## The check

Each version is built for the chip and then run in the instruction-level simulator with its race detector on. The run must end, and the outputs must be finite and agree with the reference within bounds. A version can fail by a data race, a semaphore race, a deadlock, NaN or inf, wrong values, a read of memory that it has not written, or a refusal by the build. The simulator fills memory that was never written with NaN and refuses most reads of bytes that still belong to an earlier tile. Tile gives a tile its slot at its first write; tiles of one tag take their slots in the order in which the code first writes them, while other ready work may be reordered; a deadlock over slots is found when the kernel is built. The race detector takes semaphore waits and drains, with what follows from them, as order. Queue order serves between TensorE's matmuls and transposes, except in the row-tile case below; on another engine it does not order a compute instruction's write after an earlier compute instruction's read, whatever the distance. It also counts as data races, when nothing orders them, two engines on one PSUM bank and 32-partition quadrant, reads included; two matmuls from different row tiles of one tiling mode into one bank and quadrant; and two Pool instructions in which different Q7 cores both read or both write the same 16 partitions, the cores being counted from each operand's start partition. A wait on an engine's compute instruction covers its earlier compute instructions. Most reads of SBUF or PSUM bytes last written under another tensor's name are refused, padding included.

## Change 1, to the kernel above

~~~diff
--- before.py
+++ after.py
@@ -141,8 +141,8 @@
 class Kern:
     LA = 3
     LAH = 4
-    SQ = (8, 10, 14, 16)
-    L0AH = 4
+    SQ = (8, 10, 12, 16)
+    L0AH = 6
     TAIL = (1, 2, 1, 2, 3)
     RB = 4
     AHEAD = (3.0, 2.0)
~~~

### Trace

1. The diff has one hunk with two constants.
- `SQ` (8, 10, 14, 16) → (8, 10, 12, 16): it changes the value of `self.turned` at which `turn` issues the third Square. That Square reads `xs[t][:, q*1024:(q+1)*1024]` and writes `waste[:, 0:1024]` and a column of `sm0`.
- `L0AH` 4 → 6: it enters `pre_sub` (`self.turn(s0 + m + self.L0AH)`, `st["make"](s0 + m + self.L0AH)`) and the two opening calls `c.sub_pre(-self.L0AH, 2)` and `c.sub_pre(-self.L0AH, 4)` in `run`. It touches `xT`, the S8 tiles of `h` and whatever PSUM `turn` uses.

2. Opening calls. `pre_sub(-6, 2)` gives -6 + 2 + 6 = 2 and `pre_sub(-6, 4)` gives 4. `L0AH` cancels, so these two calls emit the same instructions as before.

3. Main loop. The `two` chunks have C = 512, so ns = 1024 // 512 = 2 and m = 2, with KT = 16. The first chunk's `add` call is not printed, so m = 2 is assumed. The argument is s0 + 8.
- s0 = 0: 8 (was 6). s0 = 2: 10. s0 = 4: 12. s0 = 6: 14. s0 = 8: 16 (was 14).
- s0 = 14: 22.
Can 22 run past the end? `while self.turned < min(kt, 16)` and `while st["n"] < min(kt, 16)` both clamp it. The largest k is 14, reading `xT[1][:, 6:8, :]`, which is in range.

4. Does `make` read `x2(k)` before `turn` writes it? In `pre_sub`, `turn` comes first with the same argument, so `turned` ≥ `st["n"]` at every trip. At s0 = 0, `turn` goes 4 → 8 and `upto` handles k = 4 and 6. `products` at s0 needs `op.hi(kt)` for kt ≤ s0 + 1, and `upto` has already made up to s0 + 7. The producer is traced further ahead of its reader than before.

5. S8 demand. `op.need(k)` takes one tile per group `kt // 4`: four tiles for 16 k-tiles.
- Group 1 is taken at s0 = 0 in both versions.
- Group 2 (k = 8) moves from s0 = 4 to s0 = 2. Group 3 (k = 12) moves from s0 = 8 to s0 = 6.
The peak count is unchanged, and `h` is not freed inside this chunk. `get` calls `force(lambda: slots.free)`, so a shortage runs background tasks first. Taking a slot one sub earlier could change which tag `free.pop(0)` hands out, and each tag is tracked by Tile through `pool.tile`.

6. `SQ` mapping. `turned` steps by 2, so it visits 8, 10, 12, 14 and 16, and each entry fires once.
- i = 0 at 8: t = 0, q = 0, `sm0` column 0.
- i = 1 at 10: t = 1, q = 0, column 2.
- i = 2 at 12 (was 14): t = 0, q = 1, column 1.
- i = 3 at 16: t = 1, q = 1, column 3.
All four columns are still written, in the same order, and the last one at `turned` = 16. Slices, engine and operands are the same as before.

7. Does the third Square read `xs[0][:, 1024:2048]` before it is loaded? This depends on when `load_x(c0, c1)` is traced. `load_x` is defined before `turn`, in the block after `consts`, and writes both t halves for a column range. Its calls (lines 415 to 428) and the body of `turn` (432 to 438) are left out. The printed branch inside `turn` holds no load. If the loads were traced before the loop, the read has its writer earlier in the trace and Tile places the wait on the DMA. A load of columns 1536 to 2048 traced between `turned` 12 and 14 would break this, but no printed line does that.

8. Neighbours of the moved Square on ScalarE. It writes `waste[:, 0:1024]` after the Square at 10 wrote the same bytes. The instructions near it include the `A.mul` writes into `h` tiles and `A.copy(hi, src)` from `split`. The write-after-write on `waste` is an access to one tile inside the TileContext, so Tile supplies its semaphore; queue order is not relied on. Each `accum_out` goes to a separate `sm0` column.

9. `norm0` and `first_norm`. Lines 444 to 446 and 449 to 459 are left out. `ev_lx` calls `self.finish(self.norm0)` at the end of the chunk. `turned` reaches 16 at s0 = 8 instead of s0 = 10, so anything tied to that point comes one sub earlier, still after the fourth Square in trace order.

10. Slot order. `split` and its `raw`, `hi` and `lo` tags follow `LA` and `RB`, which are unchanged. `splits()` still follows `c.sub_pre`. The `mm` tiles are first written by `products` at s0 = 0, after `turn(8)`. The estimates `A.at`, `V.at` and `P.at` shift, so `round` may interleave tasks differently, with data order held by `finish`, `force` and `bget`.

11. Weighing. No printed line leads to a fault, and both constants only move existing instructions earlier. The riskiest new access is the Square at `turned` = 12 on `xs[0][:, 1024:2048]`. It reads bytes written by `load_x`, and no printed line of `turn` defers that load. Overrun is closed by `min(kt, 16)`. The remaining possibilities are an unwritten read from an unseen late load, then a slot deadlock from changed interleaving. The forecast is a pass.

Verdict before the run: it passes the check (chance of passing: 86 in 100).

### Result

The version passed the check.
────────────────────
*EXERCISE DETAILS*. What you should do is return the records above exactly, leaving nothing out.

*SOLUTION FOR THIS EXERCISE*.
## The check

Each version is built for the chip and then run in the instruction-level simulator with its race detector on. The run must end, and the outputs must be finite and agree with the reference within bounds. A version can fail by a data race, a semaphore race, a deadlock, NaN or inf, wrong values, a read of memory that it has not written, or a refusal by the build. The simulator fills memory that was never written with NaN and refuses most reads of bytes that still belong to an earlier tile. Tile gives a tile its slot at its first write; tiles of one tag take their slots in the order in which the code first writes them, while other ready work may be reordered; a deadlock over slots is found when the kernel is built. The race detector takes semaphore waits and drains, with what follows from them, as order. Queue order serves between TensorE's matmuls and transposes, except in the row-tile case below; on another engine it does not order a compute instruction's write after an earlier compute instruction's read, whatever the distance. It also counts as data races, when nothing orders them, two engines on one PSUM bank and 32-partition quadrant, reads included; two matmuls from different row tiles of one tiling mode into one bank and quadrant; and two Pool instructions in which different Q7 cores both read or both write the same 16 partitions, the cores being counted from each operand's start partition. A wait on an engine's compute instruction covers its earlier compute instructions. Most reads of SBUF or PSUM bytes last written under another tensor's name are refused, padding included.

## Change 1, to the kernel above

~~~diff
--- before.py
+++ after.py
@@ -141,8 +141,8 @@
 class Kern:
     LA = 3
     LAH = 4
-    SQ = (8, 10, 14, 16)
-    L0AH = 4
+    SQ = (8, 10, 12, 16)
+    L0AH = 6
     TAIL = (1, 2, 1, 2, 3)
     RB = 4
     AHEAD = (3.0, 2.0)
~~~

### Trace

1. The diff has one hunk with two constants.
- `SQ` (8, 10, 14, 16) → (8, 10, 12, 16): it changes the value of `self.turned` at which `turn` issues the third Square. That Square reads `xs[t][:, q*1024:(q+1)*1024]` and writes `waste[:, 0:1024]` and a column of `sm0`.
- `L0AH` 4 → 6: it enters `pre_sub` (`self.turn(s0 + m + self.L0AH)`, `st["make"](s0 + m + self.L0AH)`) and the two opening calls `c.sub_pre(-self.L0AH, 2)` and `c.sub_pre(-self.L0AH, 4)` in `run`. It touches `xT`, the S8 tiles of `h` and whatever PSUM `turn` uses.

2. Opening calls. `pre_sub(-6, 2)` gives -6 + 2 + 6 = 2 and `pre_sub(-6, 4)` gives 4. `L0AH` cancels, so these two calls emit the same instructions as before.

3. Main loop. The `two` chunks have C = 512, so ns = 1024 // 512 = 2 and m = 2, with KT = 16. The first chunk's `add` call is not printed, so m = 2 is assumed. The argument is s0 + 8.
- s0 = 0: 8 (was 6). s0 = 2: 10. s0 = 4: 12. s0 = 6: 14. s0 = 8: 16 (was 14).
- s0 = 14: 22.
Can 22 run past the end? `while self.turned < min(kt, 16)` and `while st["n"] < min(kt, 16)` both clamp it. The largest k is 14, reading `xT[1][:, 6:8, :]`, which is in range.

4. Does `make` read `x2(k)` before `turn` writes it? In `pre_sub`, `turn` comes first with the same argument, so `turned` ≥ `st["n"]` at every trip. At s0 = 0, `turn` goes 4 → 8 and `upto` handles k = 4 and 6. `products` at s0 needs `op.hi(kt)` for kt ≤ s0 + 1, and `upto` has already made up to s0 + 7. The producer is traced further ahead of its reader than before.

5. S8 demand. `op.need(k)` takes one tile per group `kt // 4`: four tiles for 16 k-tiles.
- Group 1 is taken at s0 = 0 in both versions.
- Group 2 (k = 8) moves from s0 = 4 to s0 = 2. Group 3 (k = 12) moves from s0 = 8 to s0 = 6.
The peak count is unchanged, and `h` is not freed inside this chunk. `get` calls `force(lambda: slots.free)`, so a shortage runs background tasks first. Taking a slot one sub earlier could change which tag `free.pop(0)` hands out, and each tag is tracked by Tile through `pool.tile`.

6. `SQ` mapping. `turned` steps by 2, so it visits 8, 10, 12, 14 and 16, and each entry fires once.
- i = 0 at 8: t = 0, q = 0, `sm0` column 0.
- i = 1 at 10: t = 1, q = 0, column 2.
- i = 2 at 12 (was 14): t = 0, q = 1, column 1.
- i = 3 at 16: t = 1, q = 1, column 3.
All four columns are still written, in the same order, and the last one at `turned` = 16. Slices, engine and operands are the same as before.

7. Does the third Square read `xs[0][:, 1024:2048]` before it is loaded? This depends on when `load_x(c0, c1)` is traced. `load_x` is defined before `turn`, in the block after `consts`, and writes both t halves for a column range. Its calls (lines 415 to 428) and the body of `turn` (432 to 438) are left out. The printed branch inside `turn` holds no load. If the loads were traced before the loop, the read has its writer earlier in the trace and Tile places the wait on the DMA. A load of columns 1536 to 2048 traced between `turned` 12 and 14 would break this, but no printed line does that.

8. Neighbours of the moved Square on ScalarE. It writes `waste[:, 0:1024]` after the Square at 10 wrote the same bytes. The instructions near it include the `A.mul` writes into `h` tiles and `A.copy(hi, src)` from `split`. The write-after-write on `waste` is an access to one tile inside the TileContext, so Tile supplies its semaphore; queue order is not relied on. Each `accum_out` goes to a separate `sm0` column.

9. `norm0` and `first_norm`. Lines 444 to 446 and 449 to 459 are left out. `ev_lx` calls `self.finish(self.norm0)` at the end of the chunk. `turned` reaches 16 at s0 = 8 instead of s0 = 10, so anything tied to that point comes one sub earlier, still after the fourth Square in trace order.

10. Slot order. `split` and its `raw`, `hi` and `lo` tags follow `LA` and `RB`, which are unchanged. `splits()` still follows `c.sub_pre`. The `mm` tiles are first written by `products` at s0 = 0, after `turn(8)`. The estimates `A.at`, `V.at` and `P.at` shift, so `round` may interleave tasks differently, with data order held by `finish`, `force` and `bget`.

11. Weighing. No printed line leads to a fault, and both constants only move existing instructions earlier. The riskiest new access is the Square at `turned` = 12 on `xs[0][:, 1024:2048]`. It reads bytes written by `load_x`, and no printed line of `turn` defers that load. Overrun is closed by `min(kt, 16)`. The remaining possibilities are an unwritten read from an unseen late load, then a slot deadlock from changed interleaving. The forecast is a pass.

Verdict before the run: it passes the check (chance of passing: 86 in 100).

### Result

The version passed the check.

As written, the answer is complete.